WHAT TO DO:
What lines of the data below hold "goes"? Show them.

THE DATA:

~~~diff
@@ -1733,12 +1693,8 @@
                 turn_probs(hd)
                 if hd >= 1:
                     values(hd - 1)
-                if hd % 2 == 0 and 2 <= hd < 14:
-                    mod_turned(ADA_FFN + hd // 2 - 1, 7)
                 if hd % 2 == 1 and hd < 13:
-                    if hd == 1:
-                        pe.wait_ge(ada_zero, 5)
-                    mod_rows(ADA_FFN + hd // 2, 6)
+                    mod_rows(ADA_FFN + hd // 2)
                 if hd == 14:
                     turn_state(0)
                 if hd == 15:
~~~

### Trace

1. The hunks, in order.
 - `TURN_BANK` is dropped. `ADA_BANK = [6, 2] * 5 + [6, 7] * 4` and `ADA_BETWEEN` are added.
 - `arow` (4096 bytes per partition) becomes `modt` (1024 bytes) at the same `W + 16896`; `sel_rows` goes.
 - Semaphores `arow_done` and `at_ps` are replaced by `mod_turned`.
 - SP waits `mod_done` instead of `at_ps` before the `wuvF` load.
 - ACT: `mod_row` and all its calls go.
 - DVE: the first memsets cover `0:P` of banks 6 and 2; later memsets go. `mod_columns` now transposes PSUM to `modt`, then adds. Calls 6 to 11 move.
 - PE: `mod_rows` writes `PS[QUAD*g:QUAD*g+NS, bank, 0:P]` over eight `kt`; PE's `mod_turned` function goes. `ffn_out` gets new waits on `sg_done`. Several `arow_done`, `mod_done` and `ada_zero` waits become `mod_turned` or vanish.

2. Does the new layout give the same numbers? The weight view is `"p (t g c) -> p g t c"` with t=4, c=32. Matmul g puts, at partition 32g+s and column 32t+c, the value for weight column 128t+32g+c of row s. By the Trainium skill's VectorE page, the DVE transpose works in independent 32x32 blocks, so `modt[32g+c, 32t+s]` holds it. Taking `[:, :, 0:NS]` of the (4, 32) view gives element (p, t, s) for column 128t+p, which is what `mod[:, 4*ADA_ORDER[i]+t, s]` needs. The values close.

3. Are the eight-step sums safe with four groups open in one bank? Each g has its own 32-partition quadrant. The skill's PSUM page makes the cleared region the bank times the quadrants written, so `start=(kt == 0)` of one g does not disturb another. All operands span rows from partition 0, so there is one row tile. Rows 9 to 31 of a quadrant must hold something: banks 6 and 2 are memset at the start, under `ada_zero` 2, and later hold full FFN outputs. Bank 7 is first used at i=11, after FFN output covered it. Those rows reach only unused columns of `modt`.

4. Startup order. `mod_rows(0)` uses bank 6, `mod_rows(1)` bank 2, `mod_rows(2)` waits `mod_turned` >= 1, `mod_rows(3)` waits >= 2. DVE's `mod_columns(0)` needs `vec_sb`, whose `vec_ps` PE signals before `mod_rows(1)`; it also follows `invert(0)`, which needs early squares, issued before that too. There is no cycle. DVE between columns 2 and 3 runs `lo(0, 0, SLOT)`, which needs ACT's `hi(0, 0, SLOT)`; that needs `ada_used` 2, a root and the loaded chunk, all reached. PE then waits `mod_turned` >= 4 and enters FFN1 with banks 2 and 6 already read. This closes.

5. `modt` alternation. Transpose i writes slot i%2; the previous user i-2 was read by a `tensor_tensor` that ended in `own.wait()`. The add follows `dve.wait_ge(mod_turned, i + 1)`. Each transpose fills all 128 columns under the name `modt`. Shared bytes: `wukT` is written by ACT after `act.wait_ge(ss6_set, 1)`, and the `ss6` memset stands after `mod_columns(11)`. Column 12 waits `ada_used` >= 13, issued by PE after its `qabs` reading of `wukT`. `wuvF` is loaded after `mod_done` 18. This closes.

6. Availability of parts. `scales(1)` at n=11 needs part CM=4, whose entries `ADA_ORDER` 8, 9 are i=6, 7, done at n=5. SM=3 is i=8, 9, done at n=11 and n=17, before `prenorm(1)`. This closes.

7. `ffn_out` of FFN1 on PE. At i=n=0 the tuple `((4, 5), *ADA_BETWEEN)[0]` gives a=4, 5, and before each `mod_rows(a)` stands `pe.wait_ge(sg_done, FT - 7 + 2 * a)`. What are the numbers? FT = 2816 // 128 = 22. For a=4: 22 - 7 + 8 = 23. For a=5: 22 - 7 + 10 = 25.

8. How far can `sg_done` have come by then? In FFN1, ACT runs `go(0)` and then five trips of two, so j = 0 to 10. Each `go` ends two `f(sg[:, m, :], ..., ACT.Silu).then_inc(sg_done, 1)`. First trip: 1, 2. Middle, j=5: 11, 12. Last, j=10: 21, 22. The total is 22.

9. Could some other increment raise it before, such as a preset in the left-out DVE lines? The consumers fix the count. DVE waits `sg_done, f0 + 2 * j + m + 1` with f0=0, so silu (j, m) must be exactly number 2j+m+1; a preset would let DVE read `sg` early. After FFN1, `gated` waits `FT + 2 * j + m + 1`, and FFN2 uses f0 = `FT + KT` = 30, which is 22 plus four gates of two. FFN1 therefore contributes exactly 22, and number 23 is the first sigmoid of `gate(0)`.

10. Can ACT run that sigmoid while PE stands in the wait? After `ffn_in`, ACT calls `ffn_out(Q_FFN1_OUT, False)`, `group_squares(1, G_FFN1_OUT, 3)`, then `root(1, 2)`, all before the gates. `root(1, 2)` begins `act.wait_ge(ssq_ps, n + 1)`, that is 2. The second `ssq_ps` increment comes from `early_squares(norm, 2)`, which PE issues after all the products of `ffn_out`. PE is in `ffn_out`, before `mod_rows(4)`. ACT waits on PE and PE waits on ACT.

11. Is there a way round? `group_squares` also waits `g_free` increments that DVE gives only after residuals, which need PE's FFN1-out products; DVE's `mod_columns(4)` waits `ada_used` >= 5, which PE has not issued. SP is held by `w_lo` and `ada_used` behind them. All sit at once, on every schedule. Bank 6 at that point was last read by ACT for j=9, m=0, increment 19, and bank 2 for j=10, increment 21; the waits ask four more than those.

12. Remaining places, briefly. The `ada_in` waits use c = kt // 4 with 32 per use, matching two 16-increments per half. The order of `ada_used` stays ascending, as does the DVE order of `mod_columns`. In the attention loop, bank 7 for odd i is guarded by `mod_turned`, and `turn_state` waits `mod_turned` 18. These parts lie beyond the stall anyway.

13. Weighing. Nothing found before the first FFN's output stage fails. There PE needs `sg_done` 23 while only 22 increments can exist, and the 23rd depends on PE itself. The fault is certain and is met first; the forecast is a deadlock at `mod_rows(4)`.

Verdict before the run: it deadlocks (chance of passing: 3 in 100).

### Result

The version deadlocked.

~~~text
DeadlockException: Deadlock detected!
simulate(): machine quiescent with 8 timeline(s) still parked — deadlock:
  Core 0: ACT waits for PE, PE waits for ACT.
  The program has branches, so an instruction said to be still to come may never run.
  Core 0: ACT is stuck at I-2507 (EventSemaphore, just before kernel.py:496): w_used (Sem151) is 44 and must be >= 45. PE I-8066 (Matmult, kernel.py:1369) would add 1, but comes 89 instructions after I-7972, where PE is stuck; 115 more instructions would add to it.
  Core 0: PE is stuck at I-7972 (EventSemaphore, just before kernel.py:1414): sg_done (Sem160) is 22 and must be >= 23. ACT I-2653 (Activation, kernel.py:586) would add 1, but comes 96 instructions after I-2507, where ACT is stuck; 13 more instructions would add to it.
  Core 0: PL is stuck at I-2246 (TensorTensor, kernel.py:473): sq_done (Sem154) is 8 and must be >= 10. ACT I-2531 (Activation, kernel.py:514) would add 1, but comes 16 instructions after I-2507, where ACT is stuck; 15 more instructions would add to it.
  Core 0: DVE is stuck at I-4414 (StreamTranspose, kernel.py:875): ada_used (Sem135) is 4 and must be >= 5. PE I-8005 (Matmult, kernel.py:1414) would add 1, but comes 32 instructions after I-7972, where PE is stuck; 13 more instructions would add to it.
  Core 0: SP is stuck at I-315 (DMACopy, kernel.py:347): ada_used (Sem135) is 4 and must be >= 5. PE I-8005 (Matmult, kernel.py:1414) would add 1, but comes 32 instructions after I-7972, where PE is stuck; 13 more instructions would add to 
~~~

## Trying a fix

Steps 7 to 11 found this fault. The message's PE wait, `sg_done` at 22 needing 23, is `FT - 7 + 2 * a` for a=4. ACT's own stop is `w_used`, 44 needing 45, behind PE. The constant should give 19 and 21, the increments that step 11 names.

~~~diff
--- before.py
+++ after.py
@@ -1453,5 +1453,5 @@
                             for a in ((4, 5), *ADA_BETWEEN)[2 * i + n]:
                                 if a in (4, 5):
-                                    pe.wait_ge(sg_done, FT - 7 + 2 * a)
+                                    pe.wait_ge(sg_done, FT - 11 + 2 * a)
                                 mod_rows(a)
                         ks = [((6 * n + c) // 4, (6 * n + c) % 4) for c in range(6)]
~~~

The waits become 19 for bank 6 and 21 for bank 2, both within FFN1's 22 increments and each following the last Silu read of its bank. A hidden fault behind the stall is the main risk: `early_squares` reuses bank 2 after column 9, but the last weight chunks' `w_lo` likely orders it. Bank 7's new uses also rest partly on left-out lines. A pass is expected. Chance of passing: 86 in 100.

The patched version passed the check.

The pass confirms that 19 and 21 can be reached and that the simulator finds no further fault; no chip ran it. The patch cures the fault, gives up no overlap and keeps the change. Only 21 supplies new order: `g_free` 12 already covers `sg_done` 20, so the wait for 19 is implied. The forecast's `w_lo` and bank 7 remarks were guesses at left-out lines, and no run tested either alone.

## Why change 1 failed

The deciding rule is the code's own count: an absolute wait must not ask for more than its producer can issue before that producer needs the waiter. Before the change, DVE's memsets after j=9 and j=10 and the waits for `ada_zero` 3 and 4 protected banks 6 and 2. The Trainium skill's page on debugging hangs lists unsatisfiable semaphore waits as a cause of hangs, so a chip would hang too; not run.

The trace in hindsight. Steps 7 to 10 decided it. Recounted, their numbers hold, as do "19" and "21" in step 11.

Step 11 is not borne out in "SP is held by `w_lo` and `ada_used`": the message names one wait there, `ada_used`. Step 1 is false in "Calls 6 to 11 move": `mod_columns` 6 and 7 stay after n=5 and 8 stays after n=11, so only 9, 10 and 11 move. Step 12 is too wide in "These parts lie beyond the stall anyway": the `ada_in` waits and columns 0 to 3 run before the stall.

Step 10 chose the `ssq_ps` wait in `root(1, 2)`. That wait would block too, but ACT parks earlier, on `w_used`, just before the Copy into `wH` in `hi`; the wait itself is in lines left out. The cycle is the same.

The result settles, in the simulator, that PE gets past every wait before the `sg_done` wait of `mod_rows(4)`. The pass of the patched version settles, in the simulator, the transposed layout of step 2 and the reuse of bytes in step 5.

RESPONSE FOR THIS EXERCISE:
 - `arow` (4096 bytes per partition) becomes `modt` (1024 bytes) at the same `W + 16896`; `sel_rows` goes.
 - PE: `mod_rows` writes `PS[QUAD*g:QUAD*g+NS, bank, 0:P]` over eight `kt`; PE's `mod_turned` function goes. `ffn_out` gets new waits on `sg_done`. Several `arow_done`, `mod_done` and `ada_zero` waits become `mod_turned` or vanish.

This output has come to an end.